> _Task instructions_: From the first line of the data below, copy each line up to the one containing "e.wait_ge(s_kept, 16 * (u + 1))", and include that line too.
Top of Dataset excerpts
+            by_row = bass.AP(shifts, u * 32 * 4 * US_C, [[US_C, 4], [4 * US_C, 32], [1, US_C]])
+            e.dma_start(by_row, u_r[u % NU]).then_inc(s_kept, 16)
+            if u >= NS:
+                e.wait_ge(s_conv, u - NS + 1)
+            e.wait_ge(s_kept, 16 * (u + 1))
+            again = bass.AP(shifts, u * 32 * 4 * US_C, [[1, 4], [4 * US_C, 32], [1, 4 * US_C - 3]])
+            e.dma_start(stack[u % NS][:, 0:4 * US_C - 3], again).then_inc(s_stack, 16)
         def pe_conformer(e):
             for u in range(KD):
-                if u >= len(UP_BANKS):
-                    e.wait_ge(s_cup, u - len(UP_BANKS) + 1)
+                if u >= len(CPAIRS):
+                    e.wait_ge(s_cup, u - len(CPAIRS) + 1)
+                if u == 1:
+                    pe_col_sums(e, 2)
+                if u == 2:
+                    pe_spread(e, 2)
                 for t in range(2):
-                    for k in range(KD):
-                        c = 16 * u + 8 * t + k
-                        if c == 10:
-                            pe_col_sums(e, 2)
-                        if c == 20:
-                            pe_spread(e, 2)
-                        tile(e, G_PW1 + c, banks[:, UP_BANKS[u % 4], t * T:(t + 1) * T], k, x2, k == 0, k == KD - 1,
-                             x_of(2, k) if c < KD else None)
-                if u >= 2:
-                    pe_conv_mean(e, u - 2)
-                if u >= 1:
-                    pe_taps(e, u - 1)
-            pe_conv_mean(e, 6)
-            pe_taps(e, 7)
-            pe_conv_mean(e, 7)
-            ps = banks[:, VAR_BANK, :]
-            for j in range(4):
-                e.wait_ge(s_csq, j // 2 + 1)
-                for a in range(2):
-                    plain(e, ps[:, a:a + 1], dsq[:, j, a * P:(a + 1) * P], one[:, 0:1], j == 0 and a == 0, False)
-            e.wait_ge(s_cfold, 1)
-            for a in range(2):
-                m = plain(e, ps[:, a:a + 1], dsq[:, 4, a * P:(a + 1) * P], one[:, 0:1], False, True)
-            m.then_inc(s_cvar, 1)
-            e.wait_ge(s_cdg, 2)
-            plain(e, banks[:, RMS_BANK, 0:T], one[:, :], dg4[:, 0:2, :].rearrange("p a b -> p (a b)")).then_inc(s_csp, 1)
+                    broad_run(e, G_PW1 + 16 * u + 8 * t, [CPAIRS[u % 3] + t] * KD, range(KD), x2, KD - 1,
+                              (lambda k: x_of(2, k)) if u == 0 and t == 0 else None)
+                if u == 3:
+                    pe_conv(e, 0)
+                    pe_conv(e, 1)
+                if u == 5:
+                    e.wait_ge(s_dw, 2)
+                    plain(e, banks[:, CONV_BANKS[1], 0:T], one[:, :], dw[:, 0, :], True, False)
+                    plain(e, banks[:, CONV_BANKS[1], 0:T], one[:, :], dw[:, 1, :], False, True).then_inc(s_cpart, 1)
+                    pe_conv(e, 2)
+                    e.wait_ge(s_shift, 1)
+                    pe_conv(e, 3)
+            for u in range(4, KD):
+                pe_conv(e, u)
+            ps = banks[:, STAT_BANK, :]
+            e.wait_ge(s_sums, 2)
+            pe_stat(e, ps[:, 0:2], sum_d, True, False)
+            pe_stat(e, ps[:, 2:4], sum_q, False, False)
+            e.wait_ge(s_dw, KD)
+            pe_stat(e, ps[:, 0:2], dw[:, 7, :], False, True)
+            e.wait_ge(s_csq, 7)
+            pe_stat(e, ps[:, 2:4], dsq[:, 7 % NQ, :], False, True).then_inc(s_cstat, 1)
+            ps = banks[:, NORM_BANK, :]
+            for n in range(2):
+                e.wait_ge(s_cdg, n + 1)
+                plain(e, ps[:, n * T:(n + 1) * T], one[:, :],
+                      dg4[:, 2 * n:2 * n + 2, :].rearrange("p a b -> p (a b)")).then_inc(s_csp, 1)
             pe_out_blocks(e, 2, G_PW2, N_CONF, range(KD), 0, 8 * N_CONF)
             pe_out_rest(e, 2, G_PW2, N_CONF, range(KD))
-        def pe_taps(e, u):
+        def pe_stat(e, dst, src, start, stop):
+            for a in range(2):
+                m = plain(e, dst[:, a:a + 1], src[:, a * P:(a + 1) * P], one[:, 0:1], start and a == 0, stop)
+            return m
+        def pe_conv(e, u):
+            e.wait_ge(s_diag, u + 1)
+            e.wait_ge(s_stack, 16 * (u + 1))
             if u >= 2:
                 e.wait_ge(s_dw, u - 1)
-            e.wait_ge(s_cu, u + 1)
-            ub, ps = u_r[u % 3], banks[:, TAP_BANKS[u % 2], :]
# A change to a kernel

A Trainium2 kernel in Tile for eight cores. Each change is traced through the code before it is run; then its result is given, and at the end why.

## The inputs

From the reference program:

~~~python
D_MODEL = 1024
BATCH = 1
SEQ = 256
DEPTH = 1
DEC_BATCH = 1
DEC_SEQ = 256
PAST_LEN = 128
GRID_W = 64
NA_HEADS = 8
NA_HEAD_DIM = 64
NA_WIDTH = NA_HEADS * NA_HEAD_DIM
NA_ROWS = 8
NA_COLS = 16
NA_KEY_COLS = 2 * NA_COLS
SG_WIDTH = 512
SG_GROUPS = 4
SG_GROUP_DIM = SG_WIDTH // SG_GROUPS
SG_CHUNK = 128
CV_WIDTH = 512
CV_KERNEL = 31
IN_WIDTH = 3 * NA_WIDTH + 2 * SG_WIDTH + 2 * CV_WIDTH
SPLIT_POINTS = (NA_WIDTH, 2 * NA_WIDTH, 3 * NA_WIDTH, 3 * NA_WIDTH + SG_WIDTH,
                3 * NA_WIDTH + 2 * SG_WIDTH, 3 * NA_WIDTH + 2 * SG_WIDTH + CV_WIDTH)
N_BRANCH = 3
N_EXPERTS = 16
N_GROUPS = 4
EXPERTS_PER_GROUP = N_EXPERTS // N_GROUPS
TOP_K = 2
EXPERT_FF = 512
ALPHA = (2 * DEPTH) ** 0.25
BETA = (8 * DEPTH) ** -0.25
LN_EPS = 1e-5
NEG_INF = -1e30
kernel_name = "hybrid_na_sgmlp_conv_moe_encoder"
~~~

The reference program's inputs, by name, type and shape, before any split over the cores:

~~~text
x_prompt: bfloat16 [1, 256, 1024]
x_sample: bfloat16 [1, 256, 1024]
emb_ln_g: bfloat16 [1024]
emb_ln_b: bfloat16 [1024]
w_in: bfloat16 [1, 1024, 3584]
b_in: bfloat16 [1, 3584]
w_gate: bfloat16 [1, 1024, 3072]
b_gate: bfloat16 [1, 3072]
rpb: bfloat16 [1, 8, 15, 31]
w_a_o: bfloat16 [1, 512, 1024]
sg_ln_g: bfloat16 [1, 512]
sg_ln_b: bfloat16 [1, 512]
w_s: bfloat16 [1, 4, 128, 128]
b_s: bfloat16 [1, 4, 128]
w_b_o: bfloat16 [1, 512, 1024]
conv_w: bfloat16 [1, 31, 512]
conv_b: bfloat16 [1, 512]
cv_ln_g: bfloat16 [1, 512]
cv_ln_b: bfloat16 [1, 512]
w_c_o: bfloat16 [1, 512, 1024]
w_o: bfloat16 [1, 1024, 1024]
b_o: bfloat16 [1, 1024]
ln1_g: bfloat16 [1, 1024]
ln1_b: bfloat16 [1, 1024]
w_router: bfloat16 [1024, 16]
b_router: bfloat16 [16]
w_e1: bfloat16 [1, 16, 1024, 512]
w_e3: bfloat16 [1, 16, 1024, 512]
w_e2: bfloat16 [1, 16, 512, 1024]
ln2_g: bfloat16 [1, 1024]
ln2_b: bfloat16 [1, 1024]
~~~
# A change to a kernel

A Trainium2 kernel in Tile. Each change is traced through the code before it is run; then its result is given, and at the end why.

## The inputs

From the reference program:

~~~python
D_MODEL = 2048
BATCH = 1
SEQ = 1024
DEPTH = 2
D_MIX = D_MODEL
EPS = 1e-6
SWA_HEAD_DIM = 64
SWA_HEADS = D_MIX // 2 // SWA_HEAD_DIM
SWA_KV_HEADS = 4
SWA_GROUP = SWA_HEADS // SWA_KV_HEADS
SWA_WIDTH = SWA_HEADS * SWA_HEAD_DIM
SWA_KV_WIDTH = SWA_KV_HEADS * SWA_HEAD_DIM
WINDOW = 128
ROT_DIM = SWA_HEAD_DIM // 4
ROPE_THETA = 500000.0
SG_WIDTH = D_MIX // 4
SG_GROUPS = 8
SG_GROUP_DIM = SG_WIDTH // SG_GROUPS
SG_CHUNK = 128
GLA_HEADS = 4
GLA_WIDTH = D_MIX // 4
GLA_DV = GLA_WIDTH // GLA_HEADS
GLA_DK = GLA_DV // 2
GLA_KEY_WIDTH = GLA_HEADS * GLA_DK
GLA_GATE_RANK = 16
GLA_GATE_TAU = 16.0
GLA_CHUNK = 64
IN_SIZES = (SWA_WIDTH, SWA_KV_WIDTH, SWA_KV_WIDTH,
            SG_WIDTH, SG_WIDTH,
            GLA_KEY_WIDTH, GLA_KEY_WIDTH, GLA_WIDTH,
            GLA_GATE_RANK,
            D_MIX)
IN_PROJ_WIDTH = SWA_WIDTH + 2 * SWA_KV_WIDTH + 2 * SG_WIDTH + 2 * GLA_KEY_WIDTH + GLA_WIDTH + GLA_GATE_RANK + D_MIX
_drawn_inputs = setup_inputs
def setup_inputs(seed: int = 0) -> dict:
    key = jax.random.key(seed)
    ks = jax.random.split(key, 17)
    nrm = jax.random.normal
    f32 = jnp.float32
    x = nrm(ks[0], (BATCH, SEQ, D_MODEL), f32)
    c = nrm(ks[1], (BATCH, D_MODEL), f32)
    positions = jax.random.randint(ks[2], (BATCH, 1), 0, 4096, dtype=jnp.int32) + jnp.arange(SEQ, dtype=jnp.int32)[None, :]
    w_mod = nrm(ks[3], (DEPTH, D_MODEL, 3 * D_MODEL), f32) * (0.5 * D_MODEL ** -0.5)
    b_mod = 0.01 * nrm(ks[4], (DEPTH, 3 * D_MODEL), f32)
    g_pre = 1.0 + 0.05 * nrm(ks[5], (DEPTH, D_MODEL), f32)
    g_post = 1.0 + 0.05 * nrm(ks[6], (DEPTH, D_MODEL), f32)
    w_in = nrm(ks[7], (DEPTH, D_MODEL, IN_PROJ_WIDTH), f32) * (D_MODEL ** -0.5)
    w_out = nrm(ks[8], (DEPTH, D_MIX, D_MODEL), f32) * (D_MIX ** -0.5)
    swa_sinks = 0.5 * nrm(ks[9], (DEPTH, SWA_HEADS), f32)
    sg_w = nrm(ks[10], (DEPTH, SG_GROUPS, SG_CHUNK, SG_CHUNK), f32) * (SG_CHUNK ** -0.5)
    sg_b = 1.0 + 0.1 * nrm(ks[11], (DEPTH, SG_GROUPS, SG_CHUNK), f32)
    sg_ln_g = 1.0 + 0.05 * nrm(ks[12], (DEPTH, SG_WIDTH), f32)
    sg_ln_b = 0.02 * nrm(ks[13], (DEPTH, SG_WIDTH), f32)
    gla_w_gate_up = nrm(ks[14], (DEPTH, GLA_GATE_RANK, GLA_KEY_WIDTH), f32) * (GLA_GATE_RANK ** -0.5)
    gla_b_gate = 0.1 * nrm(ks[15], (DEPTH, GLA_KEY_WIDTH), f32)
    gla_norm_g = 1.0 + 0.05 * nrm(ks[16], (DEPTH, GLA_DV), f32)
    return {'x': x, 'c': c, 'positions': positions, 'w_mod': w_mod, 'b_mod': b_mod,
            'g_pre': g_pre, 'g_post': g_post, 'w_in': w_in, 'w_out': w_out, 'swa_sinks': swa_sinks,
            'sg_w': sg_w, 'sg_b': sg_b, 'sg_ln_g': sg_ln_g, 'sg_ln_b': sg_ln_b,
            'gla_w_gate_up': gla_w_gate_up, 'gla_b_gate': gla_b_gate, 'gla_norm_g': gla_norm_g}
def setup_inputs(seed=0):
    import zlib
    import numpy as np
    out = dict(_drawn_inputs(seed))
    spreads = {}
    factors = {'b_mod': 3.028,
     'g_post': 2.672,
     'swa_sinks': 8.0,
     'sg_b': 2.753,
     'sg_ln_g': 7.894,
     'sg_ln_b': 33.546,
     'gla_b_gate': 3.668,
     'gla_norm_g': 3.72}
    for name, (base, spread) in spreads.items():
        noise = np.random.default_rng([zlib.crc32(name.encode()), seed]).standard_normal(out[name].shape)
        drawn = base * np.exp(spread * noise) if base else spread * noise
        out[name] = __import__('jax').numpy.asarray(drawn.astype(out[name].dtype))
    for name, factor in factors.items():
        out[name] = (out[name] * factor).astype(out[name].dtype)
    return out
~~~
Bottom of Dataset excerpts
> _Task output_:
+            by_row = bass.AP(shifts, u * 32 * 4 * US_C, [[US_C, 4], [4 * US_C, 32], [1, US_C]])
+            e.dma_start(by_row, u_r[u % NU]).then_inc(s_kept, 16)
+            if u >= NS:
+                e.wait_ge(s_conv, u - NS + 1)
+            e.wait_ge(s_kept, 16 * (u + 1))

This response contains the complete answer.